■ YOUR GOAL ■
From the line with "becomes [128, 2];" to the line with "a yield moves", retype every line exactly, including those two, and leave out the rest of the data below.

[ENTRIES SHOWN Boundary: Start]

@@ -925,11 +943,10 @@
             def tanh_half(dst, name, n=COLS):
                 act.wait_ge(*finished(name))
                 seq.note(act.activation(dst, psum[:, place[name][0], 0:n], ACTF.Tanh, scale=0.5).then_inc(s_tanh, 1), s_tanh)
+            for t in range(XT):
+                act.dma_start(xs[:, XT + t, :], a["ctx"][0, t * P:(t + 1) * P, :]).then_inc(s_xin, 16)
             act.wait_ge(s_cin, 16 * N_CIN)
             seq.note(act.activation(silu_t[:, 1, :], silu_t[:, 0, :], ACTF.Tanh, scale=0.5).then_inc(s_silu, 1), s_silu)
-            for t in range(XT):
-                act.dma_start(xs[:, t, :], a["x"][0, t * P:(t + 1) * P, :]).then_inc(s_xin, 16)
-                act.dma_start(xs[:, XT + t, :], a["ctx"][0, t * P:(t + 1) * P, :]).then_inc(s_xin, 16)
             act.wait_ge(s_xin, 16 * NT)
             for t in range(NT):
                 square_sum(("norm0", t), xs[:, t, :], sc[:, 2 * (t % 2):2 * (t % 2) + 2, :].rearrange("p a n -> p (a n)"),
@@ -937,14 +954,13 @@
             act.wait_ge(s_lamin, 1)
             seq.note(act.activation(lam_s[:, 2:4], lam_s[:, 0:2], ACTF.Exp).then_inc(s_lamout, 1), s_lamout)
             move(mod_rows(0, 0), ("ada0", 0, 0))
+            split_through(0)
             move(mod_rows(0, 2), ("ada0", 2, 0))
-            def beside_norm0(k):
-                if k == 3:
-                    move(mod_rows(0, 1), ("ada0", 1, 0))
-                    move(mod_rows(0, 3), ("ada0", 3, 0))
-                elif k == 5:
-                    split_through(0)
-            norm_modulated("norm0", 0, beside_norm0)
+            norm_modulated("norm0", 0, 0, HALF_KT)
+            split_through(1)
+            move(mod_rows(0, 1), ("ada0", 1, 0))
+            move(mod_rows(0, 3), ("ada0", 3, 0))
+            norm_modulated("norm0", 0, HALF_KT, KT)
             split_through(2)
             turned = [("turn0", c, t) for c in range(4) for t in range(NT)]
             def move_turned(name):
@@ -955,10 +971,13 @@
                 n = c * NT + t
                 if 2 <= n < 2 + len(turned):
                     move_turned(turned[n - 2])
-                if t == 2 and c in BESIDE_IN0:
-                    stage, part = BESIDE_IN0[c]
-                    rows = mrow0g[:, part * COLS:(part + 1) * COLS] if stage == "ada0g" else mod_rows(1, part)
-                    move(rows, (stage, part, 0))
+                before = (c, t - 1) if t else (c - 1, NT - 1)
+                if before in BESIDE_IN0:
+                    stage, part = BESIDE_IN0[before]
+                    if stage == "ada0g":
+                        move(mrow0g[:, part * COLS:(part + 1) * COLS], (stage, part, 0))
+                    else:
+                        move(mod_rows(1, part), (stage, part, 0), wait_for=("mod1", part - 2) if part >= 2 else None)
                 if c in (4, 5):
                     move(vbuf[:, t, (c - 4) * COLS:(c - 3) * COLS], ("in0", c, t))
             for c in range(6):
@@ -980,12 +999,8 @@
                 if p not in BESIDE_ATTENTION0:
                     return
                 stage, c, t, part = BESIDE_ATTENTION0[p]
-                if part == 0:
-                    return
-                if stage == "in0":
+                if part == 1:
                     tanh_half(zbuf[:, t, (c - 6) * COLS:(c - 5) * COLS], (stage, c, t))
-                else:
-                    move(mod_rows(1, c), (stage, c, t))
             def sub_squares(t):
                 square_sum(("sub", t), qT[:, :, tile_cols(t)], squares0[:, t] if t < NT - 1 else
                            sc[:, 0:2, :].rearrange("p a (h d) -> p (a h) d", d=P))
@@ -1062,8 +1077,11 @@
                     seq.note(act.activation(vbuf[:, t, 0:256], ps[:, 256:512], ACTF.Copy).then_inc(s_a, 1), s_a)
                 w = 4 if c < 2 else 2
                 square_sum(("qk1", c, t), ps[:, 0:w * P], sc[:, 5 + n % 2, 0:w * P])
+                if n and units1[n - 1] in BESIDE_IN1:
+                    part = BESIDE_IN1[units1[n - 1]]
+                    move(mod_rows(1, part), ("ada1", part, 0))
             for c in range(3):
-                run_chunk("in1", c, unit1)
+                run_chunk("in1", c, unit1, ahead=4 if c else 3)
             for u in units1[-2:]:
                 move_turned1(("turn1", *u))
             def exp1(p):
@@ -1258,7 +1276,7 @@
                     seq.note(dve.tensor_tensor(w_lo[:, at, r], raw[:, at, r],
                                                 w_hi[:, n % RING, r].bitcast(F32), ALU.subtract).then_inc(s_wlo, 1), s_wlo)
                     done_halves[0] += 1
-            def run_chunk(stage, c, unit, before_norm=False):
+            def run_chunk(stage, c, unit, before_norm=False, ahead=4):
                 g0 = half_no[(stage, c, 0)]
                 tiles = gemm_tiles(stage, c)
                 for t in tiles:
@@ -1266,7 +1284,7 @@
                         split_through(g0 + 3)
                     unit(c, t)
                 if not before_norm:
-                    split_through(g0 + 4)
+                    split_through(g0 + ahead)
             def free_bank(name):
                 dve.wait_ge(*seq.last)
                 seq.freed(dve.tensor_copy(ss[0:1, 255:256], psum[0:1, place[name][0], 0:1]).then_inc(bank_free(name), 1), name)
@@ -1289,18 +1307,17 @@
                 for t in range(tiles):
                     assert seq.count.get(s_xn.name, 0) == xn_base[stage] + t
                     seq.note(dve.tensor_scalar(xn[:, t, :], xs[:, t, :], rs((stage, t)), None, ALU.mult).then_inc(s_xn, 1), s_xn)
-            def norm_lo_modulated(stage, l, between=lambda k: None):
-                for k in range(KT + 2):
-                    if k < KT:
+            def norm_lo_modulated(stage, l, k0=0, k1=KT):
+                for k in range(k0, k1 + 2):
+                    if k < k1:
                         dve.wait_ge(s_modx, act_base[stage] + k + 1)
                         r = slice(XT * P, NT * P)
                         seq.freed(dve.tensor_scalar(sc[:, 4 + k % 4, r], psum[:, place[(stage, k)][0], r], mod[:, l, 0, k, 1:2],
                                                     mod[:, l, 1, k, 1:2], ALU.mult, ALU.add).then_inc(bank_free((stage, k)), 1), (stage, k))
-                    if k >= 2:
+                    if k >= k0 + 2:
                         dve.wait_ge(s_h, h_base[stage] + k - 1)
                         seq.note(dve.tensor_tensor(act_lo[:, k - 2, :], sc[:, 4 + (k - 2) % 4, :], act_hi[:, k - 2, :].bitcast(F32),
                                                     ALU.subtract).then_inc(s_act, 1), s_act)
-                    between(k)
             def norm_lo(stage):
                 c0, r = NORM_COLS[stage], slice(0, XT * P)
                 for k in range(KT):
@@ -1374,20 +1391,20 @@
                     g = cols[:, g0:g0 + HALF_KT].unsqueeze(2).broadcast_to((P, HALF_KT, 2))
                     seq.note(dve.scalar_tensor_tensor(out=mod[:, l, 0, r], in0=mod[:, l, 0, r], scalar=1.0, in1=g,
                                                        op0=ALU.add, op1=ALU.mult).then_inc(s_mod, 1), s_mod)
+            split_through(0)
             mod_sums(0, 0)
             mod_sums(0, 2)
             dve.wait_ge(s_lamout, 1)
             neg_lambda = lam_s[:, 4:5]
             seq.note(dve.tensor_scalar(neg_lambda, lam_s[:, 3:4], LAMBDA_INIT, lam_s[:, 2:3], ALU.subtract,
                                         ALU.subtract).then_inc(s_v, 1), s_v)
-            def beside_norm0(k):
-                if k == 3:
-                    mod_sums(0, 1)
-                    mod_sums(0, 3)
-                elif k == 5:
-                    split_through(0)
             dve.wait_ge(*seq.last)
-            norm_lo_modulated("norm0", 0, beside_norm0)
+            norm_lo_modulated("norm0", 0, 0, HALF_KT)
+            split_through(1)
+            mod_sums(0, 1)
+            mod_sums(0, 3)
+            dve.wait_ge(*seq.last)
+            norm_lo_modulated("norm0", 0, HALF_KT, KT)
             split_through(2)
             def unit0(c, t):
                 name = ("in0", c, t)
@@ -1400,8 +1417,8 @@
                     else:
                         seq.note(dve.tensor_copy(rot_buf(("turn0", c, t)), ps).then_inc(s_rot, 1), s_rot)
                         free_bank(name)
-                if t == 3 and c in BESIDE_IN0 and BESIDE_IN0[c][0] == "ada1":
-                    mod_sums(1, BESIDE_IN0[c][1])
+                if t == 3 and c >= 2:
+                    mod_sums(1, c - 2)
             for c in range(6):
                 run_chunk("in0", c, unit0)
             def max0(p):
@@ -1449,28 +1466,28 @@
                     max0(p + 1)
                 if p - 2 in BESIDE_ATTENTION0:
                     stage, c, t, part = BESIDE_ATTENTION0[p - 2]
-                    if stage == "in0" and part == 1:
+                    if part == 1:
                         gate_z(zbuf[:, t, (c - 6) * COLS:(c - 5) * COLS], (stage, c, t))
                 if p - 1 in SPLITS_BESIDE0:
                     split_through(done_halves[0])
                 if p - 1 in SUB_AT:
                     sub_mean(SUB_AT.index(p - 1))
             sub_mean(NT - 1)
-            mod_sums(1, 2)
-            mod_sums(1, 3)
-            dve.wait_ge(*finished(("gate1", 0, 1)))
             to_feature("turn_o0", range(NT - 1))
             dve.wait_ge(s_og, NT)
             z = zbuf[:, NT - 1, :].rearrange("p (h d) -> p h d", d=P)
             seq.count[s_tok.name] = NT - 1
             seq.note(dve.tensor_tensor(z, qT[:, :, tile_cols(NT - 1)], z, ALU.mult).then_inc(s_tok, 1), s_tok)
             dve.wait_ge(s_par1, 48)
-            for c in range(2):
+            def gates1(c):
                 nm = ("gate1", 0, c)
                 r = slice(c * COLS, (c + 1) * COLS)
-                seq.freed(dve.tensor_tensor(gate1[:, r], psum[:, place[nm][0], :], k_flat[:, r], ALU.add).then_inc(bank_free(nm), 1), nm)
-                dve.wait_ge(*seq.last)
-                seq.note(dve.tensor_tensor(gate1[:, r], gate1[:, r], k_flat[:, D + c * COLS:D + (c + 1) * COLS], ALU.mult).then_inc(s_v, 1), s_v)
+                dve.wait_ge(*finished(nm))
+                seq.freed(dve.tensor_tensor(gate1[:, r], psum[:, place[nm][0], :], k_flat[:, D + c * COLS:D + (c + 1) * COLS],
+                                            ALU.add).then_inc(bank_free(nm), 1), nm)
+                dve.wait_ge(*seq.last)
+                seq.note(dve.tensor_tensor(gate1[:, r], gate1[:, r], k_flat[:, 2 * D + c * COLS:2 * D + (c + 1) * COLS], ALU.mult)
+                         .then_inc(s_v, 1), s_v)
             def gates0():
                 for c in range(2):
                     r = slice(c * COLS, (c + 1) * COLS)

[ENTRIES SHOWN Boundary: End]
[ENTRIES SHOWN Boundary: Start]

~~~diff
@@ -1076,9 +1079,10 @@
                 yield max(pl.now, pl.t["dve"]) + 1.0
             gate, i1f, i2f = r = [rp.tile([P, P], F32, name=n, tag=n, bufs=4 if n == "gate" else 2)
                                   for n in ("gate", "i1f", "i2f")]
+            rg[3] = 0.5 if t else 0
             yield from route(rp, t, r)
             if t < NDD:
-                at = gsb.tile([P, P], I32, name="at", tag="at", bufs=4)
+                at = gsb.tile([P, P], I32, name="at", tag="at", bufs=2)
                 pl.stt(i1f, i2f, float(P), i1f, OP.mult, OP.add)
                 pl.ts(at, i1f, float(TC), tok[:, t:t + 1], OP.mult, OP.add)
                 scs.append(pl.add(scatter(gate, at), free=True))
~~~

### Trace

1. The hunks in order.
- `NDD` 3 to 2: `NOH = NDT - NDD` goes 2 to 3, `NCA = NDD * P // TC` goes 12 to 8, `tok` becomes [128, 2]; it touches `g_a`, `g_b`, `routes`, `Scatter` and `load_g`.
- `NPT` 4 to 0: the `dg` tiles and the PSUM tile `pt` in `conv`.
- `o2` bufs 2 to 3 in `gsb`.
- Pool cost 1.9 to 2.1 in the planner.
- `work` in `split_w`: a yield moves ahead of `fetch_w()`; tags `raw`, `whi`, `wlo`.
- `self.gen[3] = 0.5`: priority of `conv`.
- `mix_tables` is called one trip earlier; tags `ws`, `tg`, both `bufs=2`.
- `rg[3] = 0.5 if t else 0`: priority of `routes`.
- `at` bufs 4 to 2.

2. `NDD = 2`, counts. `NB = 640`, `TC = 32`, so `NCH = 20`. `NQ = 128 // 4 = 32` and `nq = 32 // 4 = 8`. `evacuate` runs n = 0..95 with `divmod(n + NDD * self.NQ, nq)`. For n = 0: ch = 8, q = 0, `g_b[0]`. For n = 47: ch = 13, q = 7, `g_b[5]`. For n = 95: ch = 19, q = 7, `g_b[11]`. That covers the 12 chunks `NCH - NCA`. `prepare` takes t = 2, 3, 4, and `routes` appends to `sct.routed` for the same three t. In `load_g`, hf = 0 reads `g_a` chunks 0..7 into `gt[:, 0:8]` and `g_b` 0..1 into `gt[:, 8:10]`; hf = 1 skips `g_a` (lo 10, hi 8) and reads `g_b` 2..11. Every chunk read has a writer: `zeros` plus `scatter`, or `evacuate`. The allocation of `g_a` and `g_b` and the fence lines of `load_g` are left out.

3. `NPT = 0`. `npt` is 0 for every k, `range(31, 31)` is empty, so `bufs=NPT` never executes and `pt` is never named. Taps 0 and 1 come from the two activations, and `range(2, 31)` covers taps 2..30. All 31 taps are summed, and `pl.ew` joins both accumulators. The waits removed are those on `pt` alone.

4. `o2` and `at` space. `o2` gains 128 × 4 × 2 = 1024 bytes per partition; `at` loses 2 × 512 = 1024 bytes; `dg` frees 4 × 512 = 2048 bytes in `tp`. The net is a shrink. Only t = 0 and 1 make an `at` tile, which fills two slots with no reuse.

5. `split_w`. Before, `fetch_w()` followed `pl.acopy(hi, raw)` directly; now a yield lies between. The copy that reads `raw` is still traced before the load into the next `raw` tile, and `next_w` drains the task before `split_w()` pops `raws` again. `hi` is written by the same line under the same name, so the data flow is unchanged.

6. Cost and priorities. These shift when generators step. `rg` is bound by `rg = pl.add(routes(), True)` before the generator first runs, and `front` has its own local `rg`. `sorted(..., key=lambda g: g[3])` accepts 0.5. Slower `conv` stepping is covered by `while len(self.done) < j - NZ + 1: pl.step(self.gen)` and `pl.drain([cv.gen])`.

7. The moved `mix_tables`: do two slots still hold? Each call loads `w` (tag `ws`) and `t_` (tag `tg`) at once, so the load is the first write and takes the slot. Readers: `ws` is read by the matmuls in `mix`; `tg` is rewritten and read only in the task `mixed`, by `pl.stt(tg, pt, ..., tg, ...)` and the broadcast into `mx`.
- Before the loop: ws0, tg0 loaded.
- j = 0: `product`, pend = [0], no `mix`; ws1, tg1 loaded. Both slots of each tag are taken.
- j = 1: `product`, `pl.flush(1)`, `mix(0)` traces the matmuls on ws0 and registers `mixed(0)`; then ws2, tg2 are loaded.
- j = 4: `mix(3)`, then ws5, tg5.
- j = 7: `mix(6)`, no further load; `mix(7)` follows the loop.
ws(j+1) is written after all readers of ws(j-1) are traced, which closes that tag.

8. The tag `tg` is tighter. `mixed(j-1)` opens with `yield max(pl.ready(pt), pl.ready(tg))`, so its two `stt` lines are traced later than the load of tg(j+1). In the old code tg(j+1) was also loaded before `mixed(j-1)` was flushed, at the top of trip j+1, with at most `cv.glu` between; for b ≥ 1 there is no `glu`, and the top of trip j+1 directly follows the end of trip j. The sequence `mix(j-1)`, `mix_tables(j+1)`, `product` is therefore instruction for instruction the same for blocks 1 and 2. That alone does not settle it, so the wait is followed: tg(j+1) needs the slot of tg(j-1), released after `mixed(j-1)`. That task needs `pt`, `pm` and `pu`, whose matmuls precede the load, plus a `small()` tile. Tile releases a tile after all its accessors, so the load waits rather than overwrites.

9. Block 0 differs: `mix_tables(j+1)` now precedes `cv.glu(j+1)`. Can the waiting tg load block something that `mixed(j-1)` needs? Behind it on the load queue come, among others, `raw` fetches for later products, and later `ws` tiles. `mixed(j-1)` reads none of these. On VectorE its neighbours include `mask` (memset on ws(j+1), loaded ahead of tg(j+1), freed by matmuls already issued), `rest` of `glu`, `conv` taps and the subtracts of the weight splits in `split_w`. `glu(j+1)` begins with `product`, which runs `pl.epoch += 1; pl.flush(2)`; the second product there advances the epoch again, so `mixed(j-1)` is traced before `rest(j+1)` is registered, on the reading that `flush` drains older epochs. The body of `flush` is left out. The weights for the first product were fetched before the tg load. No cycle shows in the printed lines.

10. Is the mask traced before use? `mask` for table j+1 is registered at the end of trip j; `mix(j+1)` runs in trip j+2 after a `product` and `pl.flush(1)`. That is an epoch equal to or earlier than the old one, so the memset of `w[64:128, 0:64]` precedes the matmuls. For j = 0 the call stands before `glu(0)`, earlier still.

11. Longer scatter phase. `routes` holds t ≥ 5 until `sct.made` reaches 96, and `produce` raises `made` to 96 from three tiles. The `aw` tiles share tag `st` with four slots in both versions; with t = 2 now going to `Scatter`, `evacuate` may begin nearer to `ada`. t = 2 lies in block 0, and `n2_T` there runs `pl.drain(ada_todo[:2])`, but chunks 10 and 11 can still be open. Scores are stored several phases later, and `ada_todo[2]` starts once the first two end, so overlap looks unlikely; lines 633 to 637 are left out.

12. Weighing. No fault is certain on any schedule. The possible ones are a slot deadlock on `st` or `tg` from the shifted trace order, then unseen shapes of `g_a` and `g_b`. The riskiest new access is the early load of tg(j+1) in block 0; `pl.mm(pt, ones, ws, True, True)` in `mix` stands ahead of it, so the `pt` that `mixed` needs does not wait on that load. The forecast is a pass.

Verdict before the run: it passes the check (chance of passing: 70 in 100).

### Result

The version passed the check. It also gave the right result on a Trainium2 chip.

[ENTRIES SHOWN Boundary: End]

■ ANSWER ■
- `NDD` 3 to 2: `NOH = NDT - NDD` goes 2 to 3, `NCA = NDD * P // TC` goes 12 to 8, `tok` becomes [128, 2]; it touches `g_a`, `g_b`, `routes`, `Scatter` and `load_g`.
- `NPT` 4 to 0: the `dg` tiles and the PSUM tile `pt` in `conv`.
- `o2` bufs 2 to 3 in `gsb`.
- Pool cost 1.9 to 2.1 in the planner.
- `work` in `split_w`: a yield moves ahead of `fetch_w()`; tags `raw`, `whi`, `wlo`.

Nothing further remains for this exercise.